[[ PROVIDED RECORDS, beginning ]]

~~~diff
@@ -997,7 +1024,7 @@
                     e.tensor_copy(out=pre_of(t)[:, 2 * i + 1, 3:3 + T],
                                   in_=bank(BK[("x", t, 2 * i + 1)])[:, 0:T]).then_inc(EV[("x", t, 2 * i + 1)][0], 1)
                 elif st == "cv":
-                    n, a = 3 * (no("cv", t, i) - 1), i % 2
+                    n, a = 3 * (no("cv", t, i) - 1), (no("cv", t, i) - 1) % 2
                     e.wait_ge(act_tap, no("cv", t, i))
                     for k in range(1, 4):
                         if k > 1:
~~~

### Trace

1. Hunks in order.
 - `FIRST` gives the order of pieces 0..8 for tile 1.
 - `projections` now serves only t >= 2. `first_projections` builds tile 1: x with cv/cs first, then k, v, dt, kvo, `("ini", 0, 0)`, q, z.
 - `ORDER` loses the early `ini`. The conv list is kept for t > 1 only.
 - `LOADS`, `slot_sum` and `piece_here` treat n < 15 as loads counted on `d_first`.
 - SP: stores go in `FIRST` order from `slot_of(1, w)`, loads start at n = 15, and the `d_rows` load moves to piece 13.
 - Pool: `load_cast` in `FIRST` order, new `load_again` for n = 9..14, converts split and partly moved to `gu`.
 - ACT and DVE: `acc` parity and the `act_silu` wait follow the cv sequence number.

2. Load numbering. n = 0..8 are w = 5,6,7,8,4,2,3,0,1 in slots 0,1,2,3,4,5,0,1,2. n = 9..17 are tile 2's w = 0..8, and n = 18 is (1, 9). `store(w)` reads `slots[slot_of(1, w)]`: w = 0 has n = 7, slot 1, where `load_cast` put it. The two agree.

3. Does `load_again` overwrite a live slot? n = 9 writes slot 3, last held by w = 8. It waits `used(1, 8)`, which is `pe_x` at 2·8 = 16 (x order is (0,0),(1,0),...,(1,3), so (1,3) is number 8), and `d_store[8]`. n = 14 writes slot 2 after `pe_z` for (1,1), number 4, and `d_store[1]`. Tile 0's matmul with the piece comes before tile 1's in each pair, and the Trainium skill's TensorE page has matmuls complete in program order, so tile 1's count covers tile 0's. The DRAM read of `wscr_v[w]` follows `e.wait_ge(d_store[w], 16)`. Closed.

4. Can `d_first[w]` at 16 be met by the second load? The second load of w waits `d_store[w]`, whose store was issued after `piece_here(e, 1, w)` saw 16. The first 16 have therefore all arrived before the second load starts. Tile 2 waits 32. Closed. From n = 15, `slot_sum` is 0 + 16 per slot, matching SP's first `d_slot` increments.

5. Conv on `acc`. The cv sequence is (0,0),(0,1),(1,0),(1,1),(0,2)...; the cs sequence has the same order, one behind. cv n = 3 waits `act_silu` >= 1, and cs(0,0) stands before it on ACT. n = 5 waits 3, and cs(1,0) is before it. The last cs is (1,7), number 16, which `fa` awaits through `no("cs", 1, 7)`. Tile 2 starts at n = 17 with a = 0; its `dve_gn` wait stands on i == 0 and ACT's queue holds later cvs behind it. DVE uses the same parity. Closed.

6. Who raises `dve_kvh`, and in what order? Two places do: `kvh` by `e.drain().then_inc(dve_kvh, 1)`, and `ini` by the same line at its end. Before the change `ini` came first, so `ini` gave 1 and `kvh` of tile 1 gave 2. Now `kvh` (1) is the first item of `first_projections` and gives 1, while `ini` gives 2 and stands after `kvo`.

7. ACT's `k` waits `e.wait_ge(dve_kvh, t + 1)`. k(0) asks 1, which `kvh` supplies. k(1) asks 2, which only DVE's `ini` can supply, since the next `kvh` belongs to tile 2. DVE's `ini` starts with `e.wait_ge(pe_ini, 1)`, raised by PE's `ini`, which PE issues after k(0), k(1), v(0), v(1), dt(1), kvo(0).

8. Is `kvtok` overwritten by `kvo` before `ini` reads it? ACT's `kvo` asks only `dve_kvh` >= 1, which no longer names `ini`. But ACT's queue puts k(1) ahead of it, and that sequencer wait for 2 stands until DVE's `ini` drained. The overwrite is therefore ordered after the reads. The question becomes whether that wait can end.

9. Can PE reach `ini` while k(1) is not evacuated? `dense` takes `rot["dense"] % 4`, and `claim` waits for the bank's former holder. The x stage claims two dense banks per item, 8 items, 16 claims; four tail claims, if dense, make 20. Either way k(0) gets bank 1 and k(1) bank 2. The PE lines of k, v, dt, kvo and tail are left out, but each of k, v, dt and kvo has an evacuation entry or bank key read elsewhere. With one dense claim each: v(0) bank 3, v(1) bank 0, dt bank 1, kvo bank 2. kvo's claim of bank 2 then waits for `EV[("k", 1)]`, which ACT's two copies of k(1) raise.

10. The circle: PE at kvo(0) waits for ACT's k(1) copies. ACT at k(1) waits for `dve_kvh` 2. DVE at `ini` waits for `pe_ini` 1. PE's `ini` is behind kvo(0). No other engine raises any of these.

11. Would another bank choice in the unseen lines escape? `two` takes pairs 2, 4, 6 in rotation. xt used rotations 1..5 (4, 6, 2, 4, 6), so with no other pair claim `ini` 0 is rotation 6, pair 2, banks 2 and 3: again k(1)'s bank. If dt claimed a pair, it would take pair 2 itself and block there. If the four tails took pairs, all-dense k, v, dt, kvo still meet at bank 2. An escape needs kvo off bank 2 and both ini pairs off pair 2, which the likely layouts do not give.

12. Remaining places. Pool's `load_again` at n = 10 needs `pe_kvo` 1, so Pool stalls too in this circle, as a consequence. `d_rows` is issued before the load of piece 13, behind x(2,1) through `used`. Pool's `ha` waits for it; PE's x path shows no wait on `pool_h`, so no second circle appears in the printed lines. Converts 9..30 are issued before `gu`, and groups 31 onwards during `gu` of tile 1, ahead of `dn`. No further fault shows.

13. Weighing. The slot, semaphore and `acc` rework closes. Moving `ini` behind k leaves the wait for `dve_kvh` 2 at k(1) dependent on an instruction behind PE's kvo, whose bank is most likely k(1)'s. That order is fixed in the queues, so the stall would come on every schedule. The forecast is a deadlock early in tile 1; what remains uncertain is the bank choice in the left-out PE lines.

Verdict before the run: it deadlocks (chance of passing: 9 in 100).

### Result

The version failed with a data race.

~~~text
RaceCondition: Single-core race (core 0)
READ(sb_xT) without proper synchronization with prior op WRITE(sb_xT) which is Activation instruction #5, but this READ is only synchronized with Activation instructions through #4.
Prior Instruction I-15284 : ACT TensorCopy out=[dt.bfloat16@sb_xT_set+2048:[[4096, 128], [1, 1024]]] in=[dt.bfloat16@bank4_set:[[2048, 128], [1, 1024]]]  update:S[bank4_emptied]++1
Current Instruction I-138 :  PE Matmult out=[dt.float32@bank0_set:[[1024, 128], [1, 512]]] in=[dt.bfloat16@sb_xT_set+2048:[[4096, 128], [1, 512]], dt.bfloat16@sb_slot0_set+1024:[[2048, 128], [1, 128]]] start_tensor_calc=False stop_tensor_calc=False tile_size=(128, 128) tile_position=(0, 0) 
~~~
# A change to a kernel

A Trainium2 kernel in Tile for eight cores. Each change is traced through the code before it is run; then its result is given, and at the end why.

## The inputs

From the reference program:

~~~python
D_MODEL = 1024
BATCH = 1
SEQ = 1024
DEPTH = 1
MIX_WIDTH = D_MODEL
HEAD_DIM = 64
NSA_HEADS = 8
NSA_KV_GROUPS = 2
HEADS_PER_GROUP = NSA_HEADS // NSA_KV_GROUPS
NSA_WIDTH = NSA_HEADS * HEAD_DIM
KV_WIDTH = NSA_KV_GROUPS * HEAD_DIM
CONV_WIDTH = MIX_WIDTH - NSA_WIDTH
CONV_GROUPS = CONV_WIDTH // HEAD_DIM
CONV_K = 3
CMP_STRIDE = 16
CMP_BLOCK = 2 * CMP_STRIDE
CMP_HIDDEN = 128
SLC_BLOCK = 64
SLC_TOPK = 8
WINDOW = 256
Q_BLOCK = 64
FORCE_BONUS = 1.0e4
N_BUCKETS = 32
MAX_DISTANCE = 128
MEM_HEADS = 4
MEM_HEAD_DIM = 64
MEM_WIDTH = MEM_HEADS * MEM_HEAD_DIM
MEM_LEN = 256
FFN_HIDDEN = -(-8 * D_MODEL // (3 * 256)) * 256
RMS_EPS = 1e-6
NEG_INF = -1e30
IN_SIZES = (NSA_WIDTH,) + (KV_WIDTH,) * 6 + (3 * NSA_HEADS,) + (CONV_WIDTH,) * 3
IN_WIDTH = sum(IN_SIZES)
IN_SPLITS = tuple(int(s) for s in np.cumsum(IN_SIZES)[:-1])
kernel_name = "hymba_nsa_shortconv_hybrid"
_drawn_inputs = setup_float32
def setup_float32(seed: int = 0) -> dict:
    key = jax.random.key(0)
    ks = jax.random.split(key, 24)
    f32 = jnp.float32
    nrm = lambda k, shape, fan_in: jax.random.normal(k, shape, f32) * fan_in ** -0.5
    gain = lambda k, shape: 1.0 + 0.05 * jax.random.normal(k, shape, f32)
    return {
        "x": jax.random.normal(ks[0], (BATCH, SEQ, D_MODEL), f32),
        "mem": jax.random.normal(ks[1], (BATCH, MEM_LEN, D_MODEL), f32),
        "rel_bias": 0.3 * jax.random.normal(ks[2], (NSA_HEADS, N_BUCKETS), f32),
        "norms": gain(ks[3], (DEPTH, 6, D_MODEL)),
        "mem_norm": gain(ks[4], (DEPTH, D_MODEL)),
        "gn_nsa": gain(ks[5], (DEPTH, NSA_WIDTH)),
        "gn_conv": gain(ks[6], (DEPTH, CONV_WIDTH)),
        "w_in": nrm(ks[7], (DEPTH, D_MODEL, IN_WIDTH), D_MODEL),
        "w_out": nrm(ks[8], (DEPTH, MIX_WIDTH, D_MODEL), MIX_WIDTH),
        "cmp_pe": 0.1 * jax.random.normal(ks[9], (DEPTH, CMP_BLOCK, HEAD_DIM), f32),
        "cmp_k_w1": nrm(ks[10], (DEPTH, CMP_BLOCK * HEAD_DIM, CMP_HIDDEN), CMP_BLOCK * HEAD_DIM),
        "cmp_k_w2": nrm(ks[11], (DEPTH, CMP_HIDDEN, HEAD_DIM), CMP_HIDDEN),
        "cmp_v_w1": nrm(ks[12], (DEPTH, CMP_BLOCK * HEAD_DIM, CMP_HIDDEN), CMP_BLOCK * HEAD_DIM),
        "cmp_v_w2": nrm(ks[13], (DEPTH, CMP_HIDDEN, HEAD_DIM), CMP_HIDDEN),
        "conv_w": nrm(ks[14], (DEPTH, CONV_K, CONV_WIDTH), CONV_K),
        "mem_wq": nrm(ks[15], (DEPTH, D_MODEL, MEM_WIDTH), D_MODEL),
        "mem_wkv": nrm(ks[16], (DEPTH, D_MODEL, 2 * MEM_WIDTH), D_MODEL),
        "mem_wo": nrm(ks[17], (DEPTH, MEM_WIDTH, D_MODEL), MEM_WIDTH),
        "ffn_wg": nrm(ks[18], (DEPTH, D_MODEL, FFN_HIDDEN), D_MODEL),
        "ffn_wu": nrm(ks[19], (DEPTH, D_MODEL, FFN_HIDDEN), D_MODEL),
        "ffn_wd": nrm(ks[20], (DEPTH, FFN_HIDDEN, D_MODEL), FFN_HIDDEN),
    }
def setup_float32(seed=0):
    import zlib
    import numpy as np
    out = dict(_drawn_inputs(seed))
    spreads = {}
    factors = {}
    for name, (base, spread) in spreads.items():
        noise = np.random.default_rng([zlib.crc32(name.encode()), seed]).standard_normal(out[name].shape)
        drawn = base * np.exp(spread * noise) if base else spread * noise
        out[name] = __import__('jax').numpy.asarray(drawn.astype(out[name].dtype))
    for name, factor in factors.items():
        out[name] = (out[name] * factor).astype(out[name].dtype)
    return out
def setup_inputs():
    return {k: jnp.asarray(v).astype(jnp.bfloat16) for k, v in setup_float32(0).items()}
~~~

[[ PROVIDED RECORDS, end ]]

#### YOUR OBJECTIVE
Copy out the range of lines above starting at the line with "15 as loads" and ending at the line with "2. Load numbering.", exactly and including both.

#### RESPONSE TO THIS TASK
 - `LOADS`, `slot_sum` and `piece_here` treat n < 15 as loads counted on `d_first`.
 - SP: stores go in `FIRST` order from `slot_of(1, w)`, loads start at n = 15, and the `d_rows` load moves to piece 13.
 - Pool: `load_cast` in `FIRST` order, new `load_again` for n = 9..14, converts split and partly moved to `gu`.
 - ACT and DVE: `acc` parity and the `act_silu` wait follow the cv sequence number.

2. Load numbering. n = 0..8 are w = 5,6,7,8,4,2,3,0,1 in slots 0,1,2,3,4,5,0,1,2. n = 9..17 are tile 2's w = 0..8, and n = 18 is (1, 9). `store(w)` reads `slots[slot_of(1, w)]`: w = 0 has n = 7, slot 1, where `load_cast` put it. The two agree.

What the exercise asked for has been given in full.